Items listed in a dataset:
———

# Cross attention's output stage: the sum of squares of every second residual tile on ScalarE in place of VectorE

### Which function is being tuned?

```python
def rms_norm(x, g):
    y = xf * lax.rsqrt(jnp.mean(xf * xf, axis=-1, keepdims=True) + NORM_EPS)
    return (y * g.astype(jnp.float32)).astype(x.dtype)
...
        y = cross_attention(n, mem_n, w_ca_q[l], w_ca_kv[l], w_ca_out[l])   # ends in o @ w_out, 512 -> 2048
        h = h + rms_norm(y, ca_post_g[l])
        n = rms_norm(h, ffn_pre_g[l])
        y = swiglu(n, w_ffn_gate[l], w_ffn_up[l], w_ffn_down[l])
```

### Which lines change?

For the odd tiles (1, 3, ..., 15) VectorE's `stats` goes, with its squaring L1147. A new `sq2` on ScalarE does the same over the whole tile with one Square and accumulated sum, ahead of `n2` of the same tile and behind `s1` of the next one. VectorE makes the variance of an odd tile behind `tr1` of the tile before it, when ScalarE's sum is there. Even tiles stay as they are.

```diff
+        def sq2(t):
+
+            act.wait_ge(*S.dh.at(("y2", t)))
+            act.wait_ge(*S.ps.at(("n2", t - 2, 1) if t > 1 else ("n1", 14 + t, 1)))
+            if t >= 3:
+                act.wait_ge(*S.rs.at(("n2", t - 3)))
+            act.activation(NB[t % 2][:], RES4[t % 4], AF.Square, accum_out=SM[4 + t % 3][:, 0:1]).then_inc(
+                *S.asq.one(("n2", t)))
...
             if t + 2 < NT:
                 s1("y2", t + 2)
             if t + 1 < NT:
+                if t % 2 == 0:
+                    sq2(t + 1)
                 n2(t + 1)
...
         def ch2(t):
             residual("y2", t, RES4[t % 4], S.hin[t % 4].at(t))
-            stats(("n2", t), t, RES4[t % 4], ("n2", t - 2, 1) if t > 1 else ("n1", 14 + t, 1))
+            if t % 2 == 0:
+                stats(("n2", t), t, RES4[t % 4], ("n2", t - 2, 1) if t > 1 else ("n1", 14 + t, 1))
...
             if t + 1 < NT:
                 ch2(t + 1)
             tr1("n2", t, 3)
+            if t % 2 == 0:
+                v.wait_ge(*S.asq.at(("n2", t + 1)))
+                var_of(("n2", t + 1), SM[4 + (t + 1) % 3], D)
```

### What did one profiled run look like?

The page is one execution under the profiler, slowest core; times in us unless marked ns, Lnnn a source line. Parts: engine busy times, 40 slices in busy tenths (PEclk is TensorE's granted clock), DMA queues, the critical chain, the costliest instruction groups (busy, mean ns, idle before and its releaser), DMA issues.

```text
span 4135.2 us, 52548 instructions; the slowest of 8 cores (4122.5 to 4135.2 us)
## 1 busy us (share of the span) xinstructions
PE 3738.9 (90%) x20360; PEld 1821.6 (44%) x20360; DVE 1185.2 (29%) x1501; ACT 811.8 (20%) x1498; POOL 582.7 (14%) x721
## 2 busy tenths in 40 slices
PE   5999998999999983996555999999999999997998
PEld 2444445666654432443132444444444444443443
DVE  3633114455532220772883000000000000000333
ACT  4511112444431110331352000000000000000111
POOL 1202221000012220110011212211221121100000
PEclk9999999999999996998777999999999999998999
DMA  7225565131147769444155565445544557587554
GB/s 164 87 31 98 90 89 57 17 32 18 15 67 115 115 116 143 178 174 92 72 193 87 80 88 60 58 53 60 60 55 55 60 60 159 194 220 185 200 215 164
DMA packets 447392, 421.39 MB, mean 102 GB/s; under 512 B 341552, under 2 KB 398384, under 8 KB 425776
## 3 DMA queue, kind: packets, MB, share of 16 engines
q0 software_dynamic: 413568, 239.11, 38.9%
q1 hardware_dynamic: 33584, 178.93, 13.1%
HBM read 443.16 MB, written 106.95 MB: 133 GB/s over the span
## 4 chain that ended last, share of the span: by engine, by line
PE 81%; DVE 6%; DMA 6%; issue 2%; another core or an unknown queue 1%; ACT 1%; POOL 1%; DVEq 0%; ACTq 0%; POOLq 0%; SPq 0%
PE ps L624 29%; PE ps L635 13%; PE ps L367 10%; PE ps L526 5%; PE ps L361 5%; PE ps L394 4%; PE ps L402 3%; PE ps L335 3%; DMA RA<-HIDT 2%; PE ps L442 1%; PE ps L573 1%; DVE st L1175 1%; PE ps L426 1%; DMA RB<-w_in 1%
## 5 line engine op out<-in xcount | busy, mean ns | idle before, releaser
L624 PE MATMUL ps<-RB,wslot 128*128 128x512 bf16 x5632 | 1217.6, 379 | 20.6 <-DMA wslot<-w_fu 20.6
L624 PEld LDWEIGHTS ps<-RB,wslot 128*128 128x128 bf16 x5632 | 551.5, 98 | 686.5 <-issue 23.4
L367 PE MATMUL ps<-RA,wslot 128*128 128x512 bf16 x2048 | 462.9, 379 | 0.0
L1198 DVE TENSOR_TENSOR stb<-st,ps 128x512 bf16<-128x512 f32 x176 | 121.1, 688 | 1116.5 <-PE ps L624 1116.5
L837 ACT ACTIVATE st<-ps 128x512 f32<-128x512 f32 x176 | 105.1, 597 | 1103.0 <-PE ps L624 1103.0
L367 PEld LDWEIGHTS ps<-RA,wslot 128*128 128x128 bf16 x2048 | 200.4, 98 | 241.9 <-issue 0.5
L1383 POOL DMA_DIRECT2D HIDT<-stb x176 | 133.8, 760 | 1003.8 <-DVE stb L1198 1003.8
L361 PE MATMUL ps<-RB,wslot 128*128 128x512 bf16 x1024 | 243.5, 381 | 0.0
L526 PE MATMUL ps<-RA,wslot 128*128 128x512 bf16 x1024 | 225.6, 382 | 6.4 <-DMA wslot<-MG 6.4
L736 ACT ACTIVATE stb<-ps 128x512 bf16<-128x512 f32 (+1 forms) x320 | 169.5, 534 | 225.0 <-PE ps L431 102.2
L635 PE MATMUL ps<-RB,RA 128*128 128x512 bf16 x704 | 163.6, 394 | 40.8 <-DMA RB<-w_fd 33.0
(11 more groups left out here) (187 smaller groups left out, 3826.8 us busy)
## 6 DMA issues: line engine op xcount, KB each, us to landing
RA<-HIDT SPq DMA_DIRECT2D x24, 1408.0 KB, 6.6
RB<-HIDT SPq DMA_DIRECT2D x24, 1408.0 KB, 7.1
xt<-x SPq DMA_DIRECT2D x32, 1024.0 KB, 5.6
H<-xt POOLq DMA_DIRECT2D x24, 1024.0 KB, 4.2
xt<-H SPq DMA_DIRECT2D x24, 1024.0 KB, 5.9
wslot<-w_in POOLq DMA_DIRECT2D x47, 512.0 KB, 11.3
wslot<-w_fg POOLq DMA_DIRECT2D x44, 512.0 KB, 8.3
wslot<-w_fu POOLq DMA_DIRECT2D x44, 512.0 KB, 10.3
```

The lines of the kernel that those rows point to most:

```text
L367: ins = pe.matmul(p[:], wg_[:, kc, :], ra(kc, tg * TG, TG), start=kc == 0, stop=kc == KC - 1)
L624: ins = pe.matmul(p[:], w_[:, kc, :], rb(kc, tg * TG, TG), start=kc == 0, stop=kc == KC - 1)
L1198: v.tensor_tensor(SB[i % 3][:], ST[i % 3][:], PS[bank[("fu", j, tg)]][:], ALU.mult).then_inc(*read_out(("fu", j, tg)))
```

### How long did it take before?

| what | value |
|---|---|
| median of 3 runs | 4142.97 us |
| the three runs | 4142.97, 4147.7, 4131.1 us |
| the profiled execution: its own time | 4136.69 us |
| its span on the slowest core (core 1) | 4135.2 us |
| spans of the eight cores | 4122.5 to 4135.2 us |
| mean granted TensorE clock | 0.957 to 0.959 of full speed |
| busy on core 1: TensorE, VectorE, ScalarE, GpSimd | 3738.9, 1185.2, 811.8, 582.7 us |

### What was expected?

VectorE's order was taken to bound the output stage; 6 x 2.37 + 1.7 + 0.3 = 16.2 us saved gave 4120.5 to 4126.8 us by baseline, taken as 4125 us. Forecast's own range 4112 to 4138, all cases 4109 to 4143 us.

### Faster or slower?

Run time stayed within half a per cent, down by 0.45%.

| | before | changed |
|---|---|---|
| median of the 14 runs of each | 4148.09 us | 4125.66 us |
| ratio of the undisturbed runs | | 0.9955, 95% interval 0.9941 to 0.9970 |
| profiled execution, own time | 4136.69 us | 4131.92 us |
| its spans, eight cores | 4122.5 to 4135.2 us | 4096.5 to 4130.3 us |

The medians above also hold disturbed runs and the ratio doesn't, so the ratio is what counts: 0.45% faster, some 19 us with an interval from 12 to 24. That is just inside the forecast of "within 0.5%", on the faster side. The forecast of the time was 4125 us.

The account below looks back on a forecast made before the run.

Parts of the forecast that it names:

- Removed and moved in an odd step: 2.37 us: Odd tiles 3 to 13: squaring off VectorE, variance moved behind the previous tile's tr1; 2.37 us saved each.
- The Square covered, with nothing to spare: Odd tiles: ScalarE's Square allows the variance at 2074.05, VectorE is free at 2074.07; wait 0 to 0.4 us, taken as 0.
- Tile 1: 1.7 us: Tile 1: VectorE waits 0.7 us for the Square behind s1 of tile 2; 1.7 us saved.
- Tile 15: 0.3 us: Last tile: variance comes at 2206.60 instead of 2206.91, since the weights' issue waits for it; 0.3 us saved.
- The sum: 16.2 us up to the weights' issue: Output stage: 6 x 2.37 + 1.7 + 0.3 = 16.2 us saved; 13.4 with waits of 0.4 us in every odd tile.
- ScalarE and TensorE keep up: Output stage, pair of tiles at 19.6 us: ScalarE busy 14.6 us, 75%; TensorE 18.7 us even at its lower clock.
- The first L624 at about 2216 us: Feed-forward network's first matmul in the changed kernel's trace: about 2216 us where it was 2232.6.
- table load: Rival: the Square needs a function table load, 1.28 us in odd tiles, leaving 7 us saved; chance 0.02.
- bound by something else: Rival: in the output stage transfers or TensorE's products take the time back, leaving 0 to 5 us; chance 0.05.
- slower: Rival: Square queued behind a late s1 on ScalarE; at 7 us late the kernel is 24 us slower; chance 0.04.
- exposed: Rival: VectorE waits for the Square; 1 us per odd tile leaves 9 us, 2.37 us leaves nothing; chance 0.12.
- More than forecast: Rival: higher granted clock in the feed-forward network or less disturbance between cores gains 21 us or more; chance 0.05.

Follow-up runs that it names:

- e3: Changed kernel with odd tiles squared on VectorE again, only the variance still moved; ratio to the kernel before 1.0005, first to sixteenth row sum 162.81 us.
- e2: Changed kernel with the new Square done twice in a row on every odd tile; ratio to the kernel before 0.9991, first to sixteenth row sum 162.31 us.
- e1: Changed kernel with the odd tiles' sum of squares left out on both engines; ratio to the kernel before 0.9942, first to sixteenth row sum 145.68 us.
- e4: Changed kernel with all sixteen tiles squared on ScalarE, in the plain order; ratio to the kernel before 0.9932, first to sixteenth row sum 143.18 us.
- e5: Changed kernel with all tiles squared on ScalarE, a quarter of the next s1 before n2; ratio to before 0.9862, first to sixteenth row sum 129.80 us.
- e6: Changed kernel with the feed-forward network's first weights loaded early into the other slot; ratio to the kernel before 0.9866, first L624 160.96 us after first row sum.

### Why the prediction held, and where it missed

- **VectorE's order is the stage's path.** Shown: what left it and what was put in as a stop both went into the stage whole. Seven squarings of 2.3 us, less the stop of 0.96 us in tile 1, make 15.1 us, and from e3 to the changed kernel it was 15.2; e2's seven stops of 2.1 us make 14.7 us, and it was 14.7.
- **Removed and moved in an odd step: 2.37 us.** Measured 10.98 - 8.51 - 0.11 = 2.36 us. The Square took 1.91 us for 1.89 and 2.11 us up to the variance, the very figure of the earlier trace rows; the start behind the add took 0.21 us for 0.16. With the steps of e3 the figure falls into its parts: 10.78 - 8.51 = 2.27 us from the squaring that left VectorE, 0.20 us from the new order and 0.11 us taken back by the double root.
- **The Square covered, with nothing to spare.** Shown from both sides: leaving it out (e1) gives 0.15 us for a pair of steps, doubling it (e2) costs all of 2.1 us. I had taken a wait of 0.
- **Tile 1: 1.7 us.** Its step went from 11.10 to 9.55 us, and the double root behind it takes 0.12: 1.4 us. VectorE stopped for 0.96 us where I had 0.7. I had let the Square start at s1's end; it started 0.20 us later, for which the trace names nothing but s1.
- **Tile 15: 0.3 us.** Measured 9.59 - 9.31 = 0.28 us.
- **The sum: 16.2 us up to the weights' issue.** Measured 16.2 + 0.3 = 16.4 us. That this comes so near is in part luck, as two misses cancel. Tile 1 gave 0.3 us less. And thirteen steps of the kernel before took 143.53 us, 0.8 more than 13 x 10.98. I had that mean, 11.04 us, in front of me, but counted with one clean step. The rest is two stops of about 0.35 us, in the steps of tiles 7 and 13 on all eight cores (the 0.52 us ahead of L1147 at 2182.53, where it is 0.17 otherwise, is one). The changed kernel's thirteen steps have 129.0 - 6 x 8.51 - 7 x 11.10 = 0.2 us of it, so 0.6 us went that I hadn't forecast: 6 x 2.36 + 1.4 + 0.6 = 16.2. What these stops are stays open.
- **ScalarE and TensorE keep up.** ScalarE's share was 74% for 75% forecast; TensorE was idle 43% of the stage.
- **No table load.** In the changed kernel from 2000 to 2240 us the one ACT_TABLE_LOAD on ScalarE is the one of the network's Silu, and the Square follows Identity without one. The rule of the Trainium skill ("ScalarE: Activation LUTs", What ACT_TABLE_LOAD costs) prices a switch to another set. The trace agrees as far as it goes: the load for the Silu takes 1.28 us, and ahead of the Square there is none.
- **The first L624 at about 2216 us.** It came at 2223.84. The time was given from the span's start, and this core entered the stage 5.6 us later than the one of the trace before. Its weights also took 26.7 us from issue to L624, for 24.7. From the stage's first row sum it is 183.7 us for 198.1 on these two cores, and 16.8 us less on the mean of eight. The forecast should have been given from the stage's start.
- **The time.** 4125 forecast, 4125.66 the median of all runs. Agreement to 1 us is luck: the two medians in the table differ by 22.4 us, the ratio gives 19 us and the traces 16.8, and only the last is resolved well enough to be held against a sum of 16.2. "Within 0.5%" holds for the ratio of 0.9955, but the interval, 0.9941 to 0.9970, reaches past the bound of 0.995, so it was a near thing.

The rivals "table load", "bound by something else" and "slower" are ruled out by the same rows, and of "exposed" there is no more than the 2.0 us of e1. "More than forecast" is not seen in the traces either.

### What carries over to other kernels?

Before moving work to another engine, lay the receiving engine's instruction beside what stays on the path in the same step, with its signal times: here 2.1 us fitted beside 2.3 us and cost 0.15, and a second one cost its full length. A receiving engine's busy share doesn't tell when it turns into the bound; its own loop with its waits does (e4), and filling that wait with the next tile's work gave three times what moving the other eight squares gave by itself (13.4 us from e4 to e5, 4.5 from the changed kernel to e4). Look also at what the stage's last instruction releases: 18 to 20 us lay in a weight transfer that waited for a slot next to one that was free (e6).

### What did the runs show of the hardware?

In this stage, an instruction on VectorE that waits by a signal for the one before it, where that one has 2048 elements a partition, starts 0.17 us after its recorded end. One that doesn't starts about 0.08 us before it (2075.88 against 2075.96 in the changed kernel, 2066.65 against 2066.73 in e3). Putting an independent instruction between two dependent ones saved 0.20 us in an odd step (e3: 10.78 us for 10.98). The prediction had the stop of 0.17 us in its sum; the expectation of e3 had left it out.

———

## Your task
Your answer must be the data above, copied exactly from its first line through the line containing "### Which lines change?", and nothing more.

## Result for this task
# Cross attention's output stage: the sum of squares of every second residual tile on ScalarE in place of VectorE

### Which function is being tuned?

```python
def rms_norm(x, g):
    y = xf * lax.rsqrt(jnp.mean(xf * xf, axis=-1, keepdims=True) + NORM_EPS)
    return (y * g.astype(jnp.float32)).astype(x.dtype)
...
        y = cross_attention(n, mem_n, w_ca_q[l], w_ca_kv[l], w_ca_out[l])   # ends in o @ w_out, 512 -> 2048
        h = h + rms_norm(y, ca_post_g[l])
        n = rms_norm(h, ffn_pre_g[l])
        y = swiglu(n, w_ffn_gate[l], w_ffn_up[l], w_ffn_down[l])
```

### Which lines change?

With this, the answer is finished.